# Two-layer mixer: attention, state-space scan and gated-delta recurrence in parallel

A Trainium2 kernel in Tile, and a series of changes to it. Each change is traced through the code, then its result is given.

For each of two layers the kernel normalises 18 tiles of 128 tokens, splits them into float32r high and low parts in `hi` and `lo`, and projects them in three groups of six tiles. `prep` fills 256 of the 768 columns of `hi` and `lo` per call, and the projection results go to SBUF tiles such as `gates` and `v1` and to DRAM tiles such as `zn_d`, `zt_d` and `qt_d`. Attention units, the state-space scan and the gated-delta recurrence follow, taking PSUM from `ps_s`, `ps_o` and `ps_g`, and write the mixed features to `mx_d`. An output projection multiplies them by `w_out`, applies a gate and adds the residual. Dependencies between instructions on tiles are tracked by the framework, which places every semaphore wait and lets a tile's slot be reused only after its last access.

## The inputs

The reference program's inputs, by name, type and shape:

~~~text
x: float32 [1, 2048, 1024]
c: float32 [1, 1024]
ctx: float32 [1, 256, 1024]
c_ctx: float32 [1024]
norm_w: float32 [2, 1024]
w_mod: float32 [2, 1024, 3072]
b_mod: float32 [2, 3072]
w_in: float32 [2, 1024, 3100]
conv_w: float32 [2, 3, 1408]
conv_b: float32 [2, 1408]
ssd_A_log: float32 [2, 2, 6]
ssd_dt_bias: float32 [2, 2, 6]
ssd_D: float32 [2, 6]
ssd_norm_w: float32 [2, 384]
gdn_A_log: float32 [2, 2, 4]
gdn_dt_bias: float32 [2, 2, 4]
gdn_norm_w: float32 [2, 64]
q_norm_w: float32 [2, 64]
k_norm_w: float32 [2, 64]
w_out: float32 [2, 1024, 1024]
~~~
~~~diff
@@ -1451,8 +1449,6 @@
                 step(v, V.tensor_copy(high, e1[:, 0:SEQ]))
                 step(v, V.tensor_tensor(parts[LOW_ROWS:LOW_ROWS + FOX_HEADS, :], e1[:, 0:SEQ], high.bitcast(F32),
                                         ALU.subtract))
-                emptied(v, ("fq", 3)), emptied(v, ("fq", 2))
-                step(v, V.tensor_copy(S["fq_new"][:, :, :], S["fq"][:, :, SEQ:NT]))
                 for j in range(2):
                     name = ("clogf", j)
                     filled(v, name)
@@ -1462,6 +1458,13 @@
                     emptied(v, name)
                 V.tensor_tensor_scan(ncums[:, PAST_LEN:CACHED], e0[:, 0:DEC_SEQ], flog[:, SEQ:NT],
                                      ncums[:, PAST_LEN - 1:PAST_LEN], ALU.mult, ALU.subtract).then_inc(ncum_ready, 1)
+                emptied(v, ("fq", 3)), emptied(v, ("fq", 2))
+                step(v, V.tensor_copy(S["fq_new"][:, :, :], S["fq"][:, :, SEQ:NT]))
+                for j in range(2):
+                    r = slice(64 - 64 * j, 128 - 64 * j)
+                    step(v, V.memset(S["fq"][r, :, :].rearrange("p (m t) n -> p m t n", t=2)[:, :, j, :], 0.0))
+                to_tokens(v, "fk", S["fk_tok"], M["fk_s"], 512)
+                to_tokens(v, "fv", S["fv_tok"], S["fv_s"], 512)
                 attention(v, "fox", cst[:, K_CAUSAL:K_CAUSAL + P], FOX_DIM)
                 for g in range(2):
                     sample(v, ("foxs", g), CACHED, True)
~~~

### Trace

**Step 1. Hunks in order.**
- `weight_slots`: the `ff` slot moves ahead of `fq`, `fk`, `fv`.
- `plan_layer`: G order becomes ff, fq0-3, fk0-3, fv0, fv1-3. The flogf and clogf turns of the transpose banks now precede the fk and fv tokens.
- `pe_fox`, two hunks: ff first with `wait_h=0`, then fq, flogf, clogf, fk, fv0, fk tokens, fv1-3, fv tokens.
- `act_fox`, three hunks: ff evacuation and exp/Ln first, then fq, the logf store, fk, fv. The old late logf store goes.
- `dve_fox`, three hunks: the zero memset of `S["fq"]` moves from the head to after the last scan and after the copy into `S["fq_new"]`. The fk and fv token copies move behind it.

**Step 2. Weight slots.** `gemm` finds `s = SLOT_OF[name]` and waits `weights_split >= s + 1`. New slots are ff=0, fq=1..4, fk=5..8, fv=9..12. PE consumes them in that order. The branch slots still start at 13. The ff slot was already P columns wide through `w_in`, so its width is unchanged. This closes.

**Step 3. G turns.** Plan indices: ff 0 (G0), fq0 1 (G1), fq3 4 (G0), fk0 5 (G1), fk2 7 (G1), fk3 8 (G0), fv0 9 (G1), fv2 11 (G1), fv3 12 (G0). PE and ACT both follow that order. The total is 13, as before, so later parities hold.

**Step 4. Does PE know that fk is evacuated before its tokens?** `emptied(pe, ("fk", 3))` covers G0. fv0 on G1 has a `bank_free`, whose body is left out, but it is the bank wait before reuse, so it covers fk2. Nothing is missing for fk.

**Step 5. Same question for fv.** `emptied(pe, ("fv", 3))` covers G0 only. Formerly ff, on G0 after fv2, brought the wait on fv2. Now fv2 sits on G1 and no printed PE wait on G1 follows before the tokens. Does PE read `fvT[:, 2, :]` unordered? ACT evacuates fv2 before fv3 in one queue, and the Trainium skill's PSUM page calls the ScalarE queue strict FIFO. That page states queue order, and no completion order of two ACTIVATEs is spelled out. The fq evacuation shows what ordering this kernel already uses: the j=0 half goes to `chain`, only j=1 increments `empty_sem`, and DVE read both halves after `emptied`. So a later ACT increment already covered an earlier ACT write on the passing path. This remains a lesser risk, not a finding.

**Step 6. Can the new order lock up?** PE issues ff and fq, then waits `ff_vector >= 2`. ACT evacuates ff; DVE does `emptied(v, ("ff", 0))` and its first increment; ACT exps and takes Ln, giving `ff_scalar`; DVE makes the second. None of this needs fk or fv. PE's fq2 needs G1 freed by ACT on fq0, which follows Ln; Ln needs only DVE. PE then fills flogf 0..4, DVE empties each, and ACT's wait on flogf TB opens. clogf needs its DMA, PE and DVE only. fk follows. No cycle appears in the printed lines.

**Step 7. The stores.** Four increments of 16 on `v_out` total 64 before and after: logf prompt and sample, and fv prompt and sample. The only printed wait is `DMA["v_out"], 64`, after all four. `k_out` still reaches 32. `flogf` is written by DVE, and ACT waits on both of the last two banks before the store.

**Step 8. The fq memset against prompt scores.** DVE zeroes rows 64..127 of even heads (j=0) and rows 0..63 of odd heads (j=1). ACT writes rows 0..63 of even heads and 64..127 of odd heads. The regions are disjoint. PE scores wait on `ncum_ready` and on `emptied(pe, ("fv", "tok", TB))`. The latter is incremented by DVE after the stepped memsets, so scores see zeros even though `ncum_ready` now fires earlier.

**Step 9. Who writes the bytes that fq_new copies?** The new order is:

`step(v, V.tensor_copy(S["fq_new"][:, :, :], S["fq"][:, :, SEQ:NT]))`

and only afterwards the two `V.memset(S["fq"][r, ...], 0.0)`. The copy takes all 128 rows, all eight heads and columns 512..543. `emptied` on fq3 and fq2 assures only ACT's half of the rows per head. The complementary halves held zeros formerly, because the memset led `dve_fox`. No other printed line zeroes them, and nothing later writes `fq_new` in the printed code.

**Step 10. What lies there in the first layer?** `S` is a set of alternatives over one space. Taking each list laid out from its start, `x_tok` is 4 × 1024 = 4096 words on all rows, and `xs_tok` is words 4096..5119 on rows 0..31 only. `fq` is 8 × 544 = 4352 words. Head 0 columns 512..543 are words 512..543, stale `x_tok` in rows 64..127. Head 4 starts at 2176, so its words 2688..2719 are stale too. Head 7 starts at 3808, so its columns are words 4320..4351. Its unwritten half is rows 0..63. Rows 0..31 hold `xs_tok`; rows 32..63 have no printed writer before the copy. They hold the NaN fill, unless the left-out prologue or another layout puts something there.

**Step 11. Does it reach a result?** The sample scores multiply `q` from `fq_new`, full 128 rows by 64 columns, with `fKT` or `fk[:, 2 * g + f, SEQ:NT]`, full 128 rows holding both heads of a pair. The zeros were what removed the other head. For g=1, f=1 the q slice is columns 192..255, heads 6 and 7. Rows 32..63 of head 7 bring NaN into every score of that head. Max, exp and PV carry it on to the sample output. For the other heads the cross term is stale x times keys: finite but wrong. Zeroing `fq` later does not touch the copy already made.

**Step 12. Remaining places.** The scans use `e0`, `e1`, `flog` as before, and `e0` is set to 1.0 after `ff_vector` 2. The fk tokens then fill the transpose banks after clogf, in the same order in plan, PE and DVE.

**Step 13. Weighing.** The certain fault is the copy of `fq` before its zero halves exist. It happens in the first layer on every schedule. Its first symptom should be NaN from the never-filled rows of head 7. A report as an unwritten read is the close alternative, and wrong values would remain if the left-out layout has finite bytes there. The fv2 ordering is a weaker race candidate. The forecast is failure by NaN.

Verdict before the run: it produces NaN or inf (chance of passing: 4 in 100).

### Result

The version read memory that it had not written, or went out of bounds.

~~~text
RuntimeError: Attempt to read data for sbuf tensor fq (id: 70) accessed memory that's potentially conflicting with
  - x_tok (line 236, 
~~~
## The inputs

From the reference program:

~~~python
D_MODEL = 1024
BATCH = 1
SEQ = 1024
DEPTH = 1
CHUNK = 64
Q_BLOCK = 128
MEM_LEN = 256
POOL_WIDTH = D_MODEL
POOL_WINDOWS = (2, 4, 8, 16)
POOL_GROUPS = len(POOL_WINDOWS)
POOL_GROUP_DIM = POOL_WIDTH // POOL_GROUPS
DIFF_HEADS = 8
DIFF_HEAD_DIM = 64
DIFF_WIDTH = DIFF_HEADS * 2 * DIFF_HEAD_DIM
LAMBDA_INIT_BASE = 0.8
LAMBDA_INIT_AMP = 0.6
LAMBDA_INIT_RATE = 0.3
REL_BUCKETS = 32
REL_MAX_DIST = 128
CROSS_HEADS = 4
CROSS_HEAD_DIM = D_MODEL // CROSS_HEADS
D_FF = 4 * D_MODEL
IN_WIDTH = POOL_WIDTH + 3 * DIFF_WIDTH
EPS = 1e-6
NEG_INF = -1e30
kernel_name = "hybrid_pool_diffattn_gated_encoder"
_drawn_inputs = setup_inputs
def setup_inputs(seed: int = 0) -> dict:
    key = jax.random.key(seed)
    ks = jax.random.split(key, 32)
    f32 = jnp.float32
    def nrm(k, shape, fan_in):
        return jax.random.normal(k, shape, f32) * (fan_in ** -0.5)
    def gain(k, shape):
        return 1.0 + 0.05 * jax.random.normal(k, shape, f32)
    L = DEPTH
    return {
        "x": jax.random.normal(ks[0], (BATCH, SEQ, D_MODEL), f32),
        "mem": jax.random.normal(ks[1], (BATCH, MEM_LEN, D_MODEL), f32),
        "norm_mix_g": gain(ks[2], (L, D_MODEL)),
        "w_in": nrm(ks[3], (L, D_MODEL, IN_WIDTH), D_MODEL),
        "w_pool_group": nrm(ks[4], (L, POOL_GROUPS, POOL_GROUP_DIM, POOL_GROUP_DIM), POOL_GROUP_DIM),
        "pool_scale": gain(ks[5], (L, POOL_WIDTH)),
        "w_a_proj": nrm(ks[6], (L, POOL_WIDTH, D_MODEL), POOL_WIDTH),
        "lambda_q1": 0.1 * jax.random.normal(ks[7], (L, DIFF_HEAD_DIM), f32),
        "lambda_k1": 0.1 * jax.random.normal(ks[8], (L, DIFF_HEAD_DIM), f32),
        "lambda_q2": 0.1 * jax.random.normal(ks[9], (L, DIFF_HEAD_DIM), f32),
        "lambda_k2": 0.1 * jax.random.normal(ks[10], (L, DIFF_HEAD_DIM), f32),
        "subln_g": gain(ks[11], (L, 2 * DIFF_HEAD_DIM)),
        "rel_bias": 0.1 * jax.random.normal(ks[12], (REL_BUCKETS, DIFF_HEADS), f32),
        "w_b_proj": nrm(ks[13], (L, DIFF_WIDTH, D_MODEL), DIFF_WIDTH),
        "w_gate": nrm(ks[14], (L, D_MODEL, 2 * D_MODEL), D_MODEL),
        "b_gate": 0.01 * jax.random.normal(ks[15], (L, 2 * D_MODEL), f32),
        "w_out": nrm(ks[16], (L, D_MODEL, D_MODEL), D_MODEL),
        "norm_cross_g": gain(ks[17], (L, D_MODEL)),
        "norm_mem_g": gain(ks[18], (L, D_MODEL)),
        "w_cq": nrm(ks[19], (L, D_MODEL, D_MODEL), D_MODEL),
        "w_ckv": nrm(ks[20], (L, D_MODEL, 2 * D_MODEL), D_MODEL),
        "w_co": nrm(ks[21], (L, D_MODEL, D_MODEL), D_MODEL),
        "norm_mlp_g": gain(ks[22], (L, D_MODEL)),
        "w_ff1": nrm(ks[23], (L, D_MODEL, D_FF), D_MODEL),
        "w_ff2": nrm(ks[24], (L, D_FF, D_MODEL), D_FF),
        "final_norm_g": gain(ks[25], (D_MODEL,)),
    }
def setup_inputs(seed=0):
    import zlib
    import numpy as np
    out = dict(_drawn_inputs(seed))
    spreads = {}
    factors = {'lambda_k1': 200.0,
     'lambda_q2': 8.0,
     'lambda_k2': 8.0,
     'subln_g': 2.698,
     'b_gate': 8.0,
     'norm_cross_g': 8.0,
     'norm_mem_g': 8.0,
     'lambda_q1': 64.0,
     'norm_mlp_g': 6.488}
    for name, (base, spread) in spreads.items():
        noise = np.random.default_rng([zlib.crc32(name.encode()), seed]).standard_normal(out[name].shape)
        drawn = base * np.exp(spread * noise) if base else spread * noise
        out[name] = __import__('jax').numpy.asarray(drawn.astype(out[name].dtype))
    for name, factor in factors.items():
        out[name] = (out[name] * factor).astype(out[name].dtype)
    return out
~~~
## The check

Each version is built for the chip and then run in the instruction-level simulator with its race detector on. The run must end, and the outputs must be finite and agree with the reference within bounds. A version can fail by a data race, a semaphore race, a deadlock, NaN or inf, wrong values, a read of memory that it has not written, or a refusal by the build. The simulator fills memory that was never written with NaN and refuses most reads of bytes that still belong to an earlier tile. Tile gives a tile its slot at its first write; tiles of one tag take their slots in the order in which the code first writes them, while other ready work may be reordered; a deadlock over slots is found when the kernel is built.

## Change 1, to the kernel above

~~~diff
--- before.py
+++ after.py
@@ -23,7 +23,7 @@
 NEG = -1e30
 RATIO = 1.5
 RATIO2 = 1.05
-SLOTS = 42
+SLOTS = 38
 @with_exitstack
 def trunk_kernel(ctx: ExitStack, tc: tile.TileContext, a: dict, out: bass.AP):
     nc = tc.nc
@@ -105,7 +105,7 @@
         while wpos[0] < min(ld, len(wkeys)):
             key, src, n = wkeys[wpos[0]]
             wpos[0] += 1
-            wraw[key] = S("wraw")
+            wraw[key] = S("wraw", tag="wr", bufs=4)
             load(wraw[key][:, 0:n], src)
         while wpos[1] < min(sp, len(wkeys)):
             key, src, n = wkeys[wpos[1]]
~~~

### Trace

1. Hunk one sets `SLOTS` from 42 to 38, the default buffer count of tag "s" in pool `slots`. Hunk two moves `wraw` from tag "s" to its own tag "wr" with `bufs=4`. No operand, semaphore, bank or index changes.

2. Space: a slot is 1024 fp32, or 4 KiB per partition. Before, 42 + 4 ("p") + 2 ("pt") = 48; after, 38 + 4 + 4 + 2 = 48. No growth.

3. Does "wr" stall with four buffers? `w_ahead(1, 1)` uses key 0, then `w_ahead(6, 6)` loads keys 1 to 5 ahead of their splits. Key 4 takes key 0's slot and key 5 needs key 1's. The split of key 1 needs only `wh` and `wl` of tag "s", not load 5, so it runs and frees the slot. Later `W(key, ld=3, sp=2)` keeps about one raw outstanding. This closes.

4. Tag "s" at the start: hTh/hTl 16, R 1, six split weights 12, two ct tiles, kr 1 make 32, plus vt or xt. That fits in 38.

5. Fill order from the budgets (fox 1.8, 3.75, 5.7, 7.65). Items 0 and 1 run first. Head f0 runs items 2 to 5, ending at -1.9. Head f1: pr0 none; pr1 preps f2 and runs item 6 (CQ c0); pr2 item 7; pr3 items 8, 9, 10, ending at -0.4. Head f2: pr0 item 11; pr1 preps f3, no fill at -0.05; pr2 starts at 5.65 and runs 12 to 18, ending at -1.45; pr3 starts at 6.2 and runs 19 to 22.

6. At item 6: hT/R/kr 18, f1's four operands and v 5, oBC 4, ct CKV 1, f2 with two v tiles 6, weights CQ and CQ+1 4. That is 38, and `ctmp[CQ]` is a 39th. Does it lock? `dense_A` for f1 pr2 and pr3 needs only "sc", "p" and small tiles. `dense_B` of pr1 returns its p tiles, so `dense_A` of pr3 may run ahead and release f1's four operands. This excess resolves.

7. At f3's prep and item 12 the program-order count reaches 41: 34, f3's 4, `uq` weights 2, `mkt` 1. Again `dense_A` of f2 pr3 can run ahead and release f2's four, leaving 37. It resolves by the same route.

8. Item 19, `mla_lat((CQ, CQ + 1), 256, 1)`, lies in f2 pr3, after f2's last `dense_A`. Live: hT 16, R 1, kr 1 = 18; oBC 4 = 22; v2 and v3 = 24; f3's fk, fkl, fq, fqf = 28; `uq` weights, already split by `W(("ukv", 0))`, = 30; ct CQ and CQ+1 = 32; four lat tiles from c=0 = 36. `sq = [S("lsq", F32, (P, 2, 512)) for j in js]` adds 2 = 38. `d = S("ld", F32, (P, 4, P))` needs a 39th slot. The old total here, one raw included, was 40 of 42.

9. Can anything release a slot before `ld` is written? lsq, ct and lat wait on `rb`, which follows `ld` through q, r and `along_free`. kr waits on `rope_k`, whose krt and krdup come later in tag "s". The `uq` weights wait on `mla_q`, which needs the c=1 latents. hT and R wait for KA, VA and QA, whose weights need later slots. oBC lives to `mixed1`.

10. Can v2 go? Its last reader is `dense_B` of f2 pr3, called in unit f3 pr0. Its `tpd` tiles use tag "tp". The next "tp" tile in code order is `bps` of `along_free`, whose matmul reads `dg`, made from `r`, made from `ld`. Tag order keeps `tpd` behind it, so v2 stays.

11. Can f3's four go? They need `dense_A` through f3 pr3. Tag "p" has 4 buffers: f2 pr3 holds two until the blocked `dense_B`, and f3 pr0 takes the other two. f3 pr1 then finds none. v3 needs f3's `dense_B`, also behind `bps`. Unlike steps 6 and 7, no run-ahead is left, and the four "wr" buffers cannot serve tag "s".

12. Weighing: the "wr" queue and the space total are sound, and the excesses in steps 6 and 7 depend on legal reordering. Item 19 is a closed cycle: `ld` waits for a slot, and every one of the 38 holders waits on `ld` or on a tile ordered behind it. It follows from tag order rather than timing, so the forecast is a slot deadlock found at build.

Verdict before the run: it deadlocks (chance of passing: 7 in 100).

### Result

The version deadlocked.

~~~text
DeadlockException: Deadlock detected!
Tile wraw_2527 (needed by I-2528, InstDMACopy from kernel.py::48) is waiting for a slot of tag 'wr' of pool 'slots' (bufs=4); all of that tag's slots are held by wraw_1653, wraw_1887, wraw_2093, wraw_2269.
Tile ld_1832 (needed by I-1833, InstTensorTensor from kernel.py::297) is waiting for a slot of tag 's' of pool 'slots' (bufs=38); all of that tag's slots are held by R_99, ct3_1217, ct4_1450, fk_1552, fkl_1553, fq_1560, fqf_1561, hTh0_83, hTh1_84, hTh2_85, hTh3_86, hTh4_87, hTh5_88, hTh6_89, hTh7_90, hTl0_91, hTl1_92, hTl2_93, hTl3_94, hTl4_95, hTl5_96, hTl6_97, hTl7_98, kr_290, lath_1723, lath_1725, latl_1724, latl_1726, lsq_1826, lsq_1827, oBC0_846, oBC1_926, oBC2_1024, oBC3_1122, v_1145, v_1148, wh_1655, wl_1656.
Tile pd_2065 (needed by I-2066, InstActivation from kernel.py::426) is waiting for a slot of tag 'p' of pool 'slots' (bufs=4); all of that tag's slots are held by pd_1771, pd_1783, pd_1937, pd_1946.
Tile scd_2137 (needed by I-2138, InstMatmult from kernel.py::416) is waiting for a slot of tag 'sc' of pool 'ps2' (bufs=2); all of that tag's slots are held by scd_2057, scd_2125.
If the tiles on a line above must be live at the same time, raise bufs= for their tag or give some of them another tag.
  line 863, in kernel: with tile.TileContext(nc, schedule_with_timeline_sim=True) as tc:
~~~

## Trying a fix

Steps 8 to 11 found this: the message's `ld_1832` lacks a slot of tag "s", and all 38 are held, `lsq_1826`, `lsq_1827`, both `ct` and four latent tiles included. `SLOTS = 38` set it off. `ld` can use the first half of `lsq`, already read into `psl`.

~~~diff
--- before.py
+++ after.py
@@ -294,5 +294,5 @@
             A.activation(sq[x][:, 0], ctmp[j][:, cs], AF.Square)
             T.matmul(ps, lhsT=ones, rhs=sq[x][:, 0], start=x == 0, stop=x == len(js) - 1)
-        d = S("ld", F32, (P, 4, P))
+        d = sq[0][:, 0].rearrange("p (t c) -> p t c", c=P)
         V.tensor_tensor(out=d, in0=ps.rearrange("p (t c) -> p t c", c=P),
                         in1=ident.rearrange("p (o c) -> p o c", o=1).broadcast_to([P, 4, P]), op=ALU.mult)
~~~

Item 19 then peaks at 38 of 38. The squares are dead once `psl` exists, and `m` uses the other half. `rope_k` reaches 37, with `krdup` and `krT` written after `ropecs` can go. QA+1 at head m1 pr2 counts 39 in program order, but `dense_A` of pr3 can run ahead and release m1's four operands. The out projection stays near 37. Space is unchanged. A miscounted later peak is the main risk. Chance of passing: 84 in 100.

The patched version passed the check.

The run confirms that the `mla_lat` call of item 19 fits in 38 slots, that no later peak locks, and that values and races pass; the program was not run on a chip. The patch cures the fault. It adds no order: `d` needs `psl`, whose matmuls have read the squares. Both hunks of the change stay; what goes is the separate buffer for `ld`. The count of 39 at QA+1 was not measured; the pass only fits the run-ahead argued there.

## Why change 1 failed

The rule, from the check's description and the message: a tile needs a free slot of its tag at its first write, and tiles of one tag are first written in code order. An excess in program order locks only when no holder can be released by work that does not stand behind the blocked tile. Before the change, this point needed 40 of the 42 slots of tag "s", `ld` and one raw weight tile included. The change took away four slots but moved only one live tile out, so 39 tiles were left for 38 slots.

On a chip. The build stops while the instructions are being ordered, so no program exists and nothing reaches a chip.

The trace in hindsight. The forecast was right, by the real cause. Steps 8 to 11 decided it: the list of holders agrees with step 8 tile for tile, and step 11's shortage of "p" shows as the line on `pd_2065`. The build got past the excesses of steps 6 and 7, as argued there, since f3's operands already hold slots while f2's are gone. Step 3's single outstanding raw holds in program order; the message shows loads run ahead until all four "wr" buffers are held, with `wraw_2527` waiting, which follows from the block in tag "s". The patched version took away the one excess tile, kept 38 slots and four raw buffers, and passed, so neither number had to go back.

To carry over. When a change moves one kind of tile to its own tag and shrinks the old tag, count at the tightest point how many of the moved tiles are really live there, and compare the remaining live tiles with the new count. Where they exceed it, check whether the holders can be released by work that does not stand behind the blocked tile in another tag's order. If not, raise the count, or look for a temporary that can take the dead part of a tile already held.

__WORK ITEM__
Wherever a line in the data above holds "transpose", copy that line.

__REPLY__
- `plan_layer`: G order becomes ff, fq0-3, fk0-3, fv0, fv1-3. The flogf and clogf turns of the transpose banks now precede the fk and fv tokens.
**Step 12. Remaining places.** The scans use `e0`, `e1`, `flog` as before, and `e0` is set to 1.0 after `ff_vector` 2. The fk tokens then fill the transpose banks after clogf, in the same order in plan, PE and DVE.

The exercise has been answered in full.